→ **EXERCISE BRIEF**: Identify all lines in the listing that include the word "tags", and copy them out.

→ **DATA**:
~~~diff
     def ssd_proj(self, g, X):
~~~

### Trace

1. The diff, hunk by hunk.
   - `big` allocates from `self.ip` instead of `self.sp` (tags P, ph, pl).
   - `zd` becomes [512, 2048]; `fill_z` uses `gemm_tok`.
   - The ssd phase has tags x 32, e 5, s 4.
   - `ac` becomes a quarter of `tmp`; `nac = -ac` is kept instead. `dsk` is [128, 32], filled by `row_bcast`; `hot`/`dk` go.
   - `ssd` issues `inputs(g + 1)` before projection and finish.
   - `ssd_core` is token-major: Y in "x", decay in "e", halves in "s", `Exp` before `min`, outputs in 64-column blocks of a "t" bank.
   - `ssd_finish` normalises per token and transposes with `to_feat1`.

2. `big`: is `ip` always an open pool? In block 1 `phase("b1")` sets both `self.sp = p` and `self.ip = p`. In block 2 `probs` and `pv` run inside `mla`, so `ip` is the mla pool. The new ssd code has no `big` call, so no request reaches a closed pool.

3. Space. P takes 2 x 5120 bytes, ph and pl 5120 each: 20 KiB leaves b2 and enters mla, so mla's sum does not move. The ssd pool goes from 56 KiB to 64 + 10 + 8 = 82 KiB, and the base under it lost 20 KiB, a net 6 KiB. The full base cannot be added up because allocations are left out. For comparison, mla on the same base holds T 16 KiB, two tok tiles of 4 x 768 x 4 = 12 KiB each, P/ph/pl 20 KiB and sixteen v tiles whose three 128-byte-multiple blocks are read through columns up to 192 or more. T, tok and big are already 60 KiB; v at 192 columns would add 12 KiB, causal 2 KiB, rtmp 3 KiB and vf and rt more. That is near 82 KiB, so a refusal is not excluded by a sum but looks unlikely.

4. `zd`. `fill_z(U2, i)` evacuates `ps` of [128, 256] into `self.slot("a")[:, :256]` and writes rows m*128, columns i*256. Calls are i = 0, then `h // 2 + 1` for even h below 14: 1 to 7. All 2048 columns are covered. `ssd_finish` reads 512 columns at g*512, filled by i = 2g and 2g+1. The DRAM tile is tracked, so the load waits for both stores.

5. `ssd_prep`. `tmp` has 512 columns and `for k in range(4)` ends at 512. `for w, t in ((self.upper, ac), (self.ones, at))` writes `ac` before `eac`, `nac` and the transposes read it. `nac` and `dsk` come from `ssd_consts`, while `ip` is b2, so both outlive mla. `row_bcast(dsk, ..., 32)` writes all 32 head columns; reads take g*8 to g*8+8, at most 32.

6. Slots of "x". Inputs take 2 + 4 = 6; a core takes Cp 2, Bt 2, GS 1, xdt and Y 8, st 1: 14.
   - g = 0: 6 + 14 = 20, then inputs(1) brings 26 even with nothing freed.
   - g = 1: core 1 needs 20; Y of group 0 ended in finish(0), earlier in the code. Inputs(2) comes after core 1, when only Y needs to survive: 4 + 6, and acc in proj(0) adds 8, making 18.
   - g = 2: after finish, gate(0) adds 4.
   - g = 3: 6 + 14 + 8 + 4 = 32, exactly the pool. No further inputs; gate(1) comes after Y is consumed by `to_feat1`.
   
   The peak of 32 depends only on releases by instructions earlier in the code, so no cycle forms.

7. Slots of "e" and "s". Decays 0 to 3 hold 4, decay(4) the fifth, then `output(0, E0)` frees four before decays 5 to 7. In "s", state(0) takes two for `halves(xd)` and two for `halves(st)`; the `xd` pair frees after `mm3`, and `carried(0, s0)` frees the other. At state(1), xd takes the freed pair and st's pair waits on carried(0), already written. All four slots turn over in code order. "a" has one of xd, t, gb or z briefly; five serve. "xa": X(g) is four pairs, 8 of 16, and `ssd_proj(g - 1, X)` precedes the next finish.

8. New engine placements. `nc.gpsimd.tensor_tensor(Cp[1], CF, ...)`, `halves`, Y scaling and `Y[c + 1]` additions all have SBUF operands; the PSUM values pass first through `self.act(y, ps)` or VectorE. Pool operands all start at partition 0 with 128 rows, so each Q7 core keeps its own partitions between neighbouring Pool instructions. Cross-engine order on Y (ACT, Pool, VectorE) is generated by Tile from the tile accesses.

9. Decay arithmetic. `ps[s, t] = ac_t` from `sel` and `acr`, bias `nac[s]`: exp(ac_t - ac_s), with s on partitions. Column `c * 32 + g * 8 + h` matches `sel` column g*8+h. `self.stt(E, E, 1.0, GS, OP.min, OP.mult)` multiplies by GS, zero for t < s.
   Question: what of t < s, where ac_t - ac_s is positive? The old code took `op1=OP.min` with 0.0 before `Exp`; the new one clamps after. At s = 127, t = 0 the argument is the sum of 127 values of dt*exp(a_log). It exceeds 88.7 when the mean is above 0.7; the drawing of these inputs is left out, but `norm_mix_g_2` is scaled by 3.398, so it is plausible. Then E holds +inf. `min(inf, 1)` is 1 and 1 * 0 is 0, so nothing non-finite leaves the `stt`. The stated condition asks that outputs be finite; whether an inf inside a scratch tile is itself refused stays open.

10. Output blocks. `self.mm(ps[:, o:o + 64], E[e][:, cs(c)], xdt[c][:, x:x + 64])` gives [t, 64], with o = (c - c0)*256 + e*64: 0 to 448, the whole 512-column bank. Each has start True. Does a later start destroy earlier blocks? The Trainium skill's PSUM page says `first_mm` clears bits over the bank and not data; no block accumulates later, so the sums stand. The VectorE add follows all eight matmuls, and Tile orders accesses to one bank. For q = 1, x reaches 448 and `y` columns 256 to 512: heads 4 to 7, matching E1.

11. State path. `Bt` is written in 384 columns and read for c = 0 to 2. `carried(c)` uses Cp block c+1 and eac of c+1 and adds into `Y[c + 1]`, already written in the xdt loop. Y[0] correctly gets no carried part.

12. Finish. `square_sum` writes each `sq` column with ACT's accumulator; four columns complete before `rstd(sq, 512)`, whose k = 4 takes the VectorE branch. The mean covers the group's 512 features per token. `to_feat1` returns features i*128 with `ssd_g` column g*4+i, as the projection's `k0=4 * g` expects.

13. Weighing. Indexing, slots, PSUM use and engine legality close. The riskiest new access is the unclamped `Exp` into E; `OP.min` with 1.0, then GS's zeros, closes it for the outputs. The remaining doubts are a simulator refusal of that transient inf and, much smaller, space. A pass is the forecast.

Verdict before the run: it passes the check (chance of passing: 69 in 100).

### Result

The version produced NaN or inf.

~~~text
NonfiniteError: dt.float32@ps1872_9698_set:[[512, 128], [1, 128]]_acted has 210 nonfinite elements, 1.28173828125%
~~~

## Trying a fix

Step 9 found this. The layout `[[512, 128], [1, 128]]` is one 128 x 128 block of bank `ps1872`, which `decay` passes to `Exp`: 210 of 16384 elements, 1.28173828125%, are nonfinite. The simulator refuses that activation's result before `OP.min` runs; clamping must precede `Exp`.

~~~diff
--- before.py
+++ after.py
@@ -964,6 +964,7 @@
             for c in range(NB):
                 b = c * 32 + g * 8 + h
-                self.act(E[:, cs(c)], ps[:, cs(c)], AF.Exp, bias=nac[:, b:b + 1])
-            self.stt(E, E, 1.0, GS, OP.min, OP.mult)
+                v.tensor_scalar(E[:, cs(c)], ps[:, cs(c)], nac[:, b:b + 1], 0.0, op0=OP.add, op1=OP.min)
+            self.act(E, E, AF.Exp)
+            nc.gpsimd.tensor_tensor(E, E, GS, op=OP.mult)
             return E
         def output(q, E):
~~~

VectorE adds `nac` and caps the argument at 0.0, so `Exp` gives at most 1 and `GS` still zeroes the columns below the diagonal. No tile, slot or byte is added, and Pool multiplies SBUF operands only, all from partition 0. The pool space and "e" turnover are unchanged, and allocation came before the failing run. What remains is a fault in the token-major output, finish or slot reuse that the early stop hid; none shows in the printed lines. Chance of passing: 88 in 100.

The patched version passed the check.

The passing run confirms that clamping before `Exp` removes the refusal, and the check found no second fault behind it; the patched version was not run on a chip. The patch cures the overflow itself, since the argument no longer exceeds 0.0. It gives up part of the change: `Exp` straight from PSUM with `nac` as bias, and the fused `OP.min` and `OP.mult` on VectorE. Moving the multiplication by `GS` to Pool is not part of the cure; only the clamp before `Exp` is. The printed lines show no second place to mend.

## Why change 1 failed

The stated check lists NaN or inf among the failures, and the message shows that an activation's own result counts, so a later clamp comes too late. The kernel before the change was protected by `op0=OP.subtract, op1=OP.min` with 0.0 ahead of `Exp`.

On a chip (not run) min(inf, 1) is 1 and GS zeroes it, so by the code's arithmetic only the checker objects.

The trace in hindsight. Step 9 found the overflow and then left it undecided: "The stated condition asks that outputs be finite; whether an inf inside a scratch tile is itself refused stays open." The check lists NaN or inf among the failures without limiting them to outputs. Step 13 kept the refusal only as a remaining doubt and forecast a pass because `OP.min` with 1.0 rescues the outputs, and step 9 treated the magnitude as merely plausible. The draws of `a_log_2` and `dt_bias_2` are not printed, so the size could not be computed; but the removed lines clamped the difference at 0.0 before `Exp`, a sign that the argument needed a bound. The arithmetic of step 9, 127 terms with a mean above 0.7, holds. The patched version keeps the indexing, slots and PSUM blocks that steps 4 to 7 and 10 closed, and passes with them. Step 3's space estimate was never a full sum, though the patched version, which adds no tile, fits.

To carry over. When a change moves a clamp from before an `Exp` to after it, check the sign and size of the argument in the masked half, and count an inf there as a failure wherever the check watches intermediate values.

→ **OUTPUT FOR THIS TASK**:
   - `big` allocates from `self.ip` instead of `self.sp` (tags P, ph, pl).
   - The ssd phase has tags x 32, e 5, s 4.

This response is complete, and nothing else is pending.